--- START ---
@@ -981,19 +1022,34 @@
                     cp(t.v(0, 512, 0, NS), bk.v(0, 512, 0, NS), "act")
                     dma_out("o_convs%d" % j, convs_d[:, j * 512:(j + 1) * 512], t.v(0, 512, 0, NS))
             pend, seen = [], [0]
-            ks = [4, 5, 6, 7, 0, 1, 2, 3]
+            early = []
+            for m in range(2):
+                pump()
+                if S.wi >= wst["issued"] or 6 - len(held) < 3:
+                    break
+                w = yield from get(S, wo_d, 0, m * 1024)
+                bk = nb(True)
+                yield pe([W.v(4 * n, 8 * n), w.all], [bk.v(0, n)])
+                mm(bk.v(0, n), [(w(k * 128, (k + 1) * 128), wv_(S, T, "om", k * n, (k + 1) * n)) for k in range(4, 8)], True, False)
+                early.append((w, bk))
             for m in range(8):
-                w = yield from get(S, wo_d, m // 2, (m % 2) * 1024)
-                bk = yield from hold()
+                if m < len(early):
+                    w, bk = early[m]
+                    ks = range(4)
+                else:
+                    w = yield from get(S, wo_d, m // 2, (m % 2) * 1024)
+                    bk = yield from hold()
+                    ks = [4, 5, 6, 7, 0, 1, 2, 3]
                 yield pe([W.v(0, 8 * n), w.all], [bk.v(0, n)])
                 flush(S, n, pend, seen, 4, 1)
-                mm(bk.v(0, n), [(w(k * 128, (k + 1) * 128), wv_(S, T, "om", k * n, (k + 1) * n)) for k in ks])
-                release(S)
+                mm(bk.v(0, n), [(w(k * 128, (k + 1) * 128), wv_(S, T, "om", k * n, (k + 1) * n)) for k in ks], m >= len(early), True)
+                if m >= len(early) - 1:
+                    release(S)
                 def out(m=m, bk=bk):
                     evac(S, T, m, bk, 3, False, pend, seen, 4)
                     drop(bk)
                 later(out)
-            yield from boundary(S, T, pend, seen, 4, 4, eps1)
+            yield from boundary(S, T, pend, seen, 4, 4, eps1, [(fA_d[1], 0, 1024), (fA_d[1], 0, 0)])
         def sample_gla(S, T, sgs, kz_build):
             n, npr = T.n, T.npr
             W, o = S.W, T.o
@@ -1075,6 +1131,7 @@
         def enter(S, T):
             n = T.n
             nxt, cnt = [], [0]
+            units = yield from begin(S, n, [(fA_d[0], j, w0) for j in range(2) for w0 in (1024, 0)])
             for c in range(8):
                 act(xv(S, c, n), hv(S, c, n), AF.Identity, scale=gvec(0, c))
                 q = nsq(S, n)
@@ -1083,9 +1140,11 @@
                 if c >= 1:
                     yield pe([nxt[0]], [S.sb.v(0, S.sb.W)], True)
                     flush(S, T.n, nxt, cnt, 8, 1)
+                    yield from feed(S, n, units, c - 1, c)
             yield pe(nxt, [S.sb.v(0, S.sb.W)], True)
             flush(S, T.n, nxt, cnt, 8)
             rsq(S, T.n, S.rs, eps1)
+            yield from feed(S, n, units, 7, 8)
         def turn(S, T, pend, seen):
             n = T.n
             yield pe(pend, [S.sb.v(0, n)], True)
--- END ---
- [HOW TO COMPLETE THIS TASK]: Show all lines of the material in which the word "from" can be found.

- [TASK RESPONSE]:
+                w = yield from get(S, wo_d, 0, m * 1024)
-                w = yield from get(S, wo_d, m // 2, (m % 2) * 1024)
-                bk = yield from hold()
+                    w = yield from get(S, wo_d, m // 2, (m % 2) * 1024)
+                    bk = yield from hold()
-            yield from boundary(S, T, pend, seen, 4, 4, eps1)
+            yield from boundary(S, T, pend, seen, 4, 4, eps1, [(fA_d[1], 0, 1024), (fA_d[1], 0, 0)])
+            units = yield from begin(S, n, [(fA_d[0], j, w0) for j in range(2) for w0 in (1024, 0)])
+                    yield from feed(S, n, units, c - 1, c)
+            yield from feed(S, n, units, 7, 8)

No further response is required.